*** Exercise data Section Begins ***

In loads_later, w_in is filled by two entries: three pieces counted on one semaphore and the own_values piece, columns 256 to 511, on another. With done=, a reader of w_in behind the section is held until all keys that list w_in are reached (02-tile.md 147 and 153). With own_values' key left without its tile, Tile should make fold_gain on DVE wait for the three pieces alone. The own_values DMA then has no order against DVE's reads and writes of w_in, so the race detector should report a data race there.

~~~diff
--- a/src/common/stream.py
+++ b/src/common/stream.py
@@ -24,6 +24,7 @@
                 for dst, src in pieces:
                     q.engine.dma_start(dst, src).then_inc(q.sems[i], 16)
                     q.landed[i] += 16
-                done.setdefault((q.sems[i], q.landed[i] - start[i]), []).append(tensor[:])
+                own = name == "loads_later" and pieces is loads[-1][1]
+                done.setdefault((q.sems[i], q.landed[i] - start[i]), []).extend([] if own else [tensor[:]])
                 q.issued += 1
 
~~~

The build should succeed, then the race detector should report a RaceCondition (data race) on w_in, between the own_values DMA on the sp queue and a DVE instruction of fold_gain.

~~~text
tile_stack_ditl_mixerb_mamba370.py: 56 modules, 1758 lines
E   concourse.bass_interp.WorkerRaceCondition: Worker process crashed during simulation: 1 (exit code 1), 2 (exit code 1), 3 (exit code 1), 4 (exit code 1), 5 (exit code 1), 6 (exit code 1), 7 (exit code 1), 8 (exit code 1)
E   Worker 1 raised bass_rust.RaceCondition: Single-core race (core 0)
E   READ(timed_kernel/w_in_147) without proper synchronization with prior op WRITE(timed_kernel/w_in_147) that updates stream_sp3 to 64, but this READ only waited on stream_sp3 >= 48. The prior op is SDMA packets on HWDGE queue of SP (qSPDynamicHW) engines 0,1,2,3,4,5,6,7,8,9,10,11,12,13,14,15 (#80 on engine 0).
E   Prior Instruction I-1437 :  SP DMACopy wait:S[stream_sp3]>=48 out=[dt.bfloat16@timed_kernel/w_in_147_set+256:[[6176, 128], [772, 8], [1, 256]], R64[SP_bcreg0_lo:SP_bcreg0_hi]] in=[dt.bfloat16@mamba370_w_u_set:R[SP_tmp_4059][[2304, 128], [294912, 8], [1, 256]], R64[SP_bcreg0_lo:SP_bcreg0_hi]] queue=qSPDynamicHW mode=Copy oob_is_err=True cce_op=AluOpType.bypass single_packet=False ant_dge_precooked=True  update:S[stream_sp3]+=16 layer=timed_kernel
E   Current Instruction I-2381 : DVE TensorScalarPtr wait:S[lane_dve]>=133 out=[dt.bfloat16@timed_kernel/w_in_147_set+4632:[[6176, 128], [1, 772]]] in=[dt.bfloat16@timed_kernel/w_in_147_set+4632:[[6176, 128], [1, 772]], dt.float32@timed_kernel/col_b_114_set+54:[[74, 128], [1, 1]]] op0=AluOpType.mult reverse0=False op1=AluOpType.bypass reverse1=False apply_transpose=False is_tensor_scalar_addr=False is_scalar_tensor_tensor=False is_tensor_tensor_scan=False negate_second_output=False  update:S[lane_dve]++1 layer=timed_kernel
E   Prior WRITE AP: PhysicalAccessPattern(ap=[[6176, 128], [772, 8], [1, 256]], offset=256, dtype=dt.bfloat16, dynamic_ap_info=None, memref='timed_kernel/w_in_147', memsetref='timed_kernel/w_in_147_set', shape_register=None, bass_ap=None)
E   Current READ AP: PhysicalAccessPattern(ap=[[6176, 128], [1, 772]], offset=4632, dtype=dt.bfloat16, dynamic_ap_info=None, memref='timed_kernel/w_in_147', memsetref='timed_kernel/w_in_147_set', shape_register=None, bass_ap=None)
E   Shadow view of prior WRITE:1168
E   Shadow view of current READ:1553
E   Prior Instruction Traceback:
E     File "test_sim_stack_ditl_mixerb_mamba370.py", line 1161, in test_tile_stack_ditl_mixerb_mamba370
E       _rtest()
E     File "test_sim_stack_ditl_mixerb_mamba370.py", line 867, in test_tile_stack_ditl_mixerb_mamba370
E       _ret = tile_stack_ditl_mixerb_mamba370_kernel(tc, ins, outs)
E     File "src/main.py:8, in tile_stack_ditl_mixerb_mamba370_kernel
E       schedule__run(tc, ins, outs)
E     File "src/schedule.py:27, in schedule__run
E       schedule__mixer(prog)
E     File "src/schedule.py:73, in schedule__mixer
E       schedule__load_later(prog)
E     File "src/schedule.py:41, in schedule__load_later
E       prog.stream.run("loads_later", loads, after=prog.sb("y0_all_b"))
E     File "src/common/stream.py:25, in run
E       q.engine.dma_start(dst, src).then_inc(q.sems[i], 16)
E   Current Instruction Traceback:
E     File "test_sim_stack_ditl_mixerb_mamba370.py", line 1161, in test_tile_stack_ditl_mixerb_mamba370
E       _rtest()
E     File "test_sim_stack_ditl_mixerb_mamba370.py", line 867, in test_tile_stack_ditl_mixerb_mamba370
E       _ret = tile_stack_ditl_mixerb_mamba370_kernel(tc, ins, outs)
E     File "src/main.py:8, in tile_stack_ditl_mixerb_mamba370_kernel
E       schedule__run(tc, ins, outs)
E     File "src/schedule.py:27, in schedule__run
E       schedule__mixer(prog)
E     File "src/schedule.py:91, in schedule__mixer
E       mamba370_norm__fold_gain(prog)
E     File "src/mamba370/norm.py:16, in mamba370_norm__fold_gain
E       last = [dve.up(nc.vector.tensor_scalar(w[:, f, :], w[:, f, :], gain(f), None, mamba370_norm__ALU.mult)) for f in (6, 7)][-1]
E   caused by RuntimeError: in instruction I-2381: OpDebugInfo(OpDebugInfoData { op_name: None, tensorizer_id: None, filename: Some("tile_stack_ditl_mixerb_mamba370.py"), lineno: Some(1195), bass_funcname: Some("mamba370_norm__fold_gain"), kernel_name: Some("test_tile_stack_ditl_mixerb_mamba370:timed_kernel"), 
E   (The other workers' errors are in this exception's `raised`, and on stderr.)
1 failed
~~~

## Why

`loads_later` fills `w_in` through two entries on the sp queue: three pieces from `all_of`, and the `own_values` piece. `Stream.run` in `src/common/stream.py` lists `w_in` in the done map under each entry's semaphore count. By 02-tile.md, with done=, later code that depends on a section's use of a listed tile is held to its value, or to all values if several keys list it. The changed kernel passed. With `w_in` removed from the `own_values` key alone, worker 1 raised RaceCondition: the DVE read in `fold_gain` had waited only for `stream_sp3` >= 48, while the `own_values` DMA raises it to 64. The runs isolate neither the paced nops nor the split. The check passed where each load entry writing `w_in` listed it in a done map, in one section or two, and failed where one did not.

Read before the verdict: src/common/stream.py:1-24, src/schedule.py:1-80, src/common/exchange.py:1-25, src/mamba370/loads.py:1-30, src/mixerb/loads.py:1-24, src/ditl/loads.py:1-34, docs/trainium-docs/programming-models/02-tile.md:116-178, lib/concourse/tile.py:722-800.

*** Exercise data Section Ends ***

**What you need to do:** Copy down each line in the entries that has the word "engine".

**Result of this task:**
                     q.engine.dma_start(dst, src).then_inc(q.sems[i], 16)
E   READ(timed_kernel/w_in_147) without proper synchronization with prior op WRITE(timed_kernel/w_in_147) that updates stream_sp3 to 64, but this READ only waited on stream_sp3 >= 48. The prior op is SDMA packets on HWDGE queue of SP (qSPDynamicHW) engines 0,1,2,3,4,5,6,7,8,9,10,11,12,13,14,15 (#80 on engine 0).
E       q.engine.dma_start(dst, src).then_inc(q.sems[i], 16)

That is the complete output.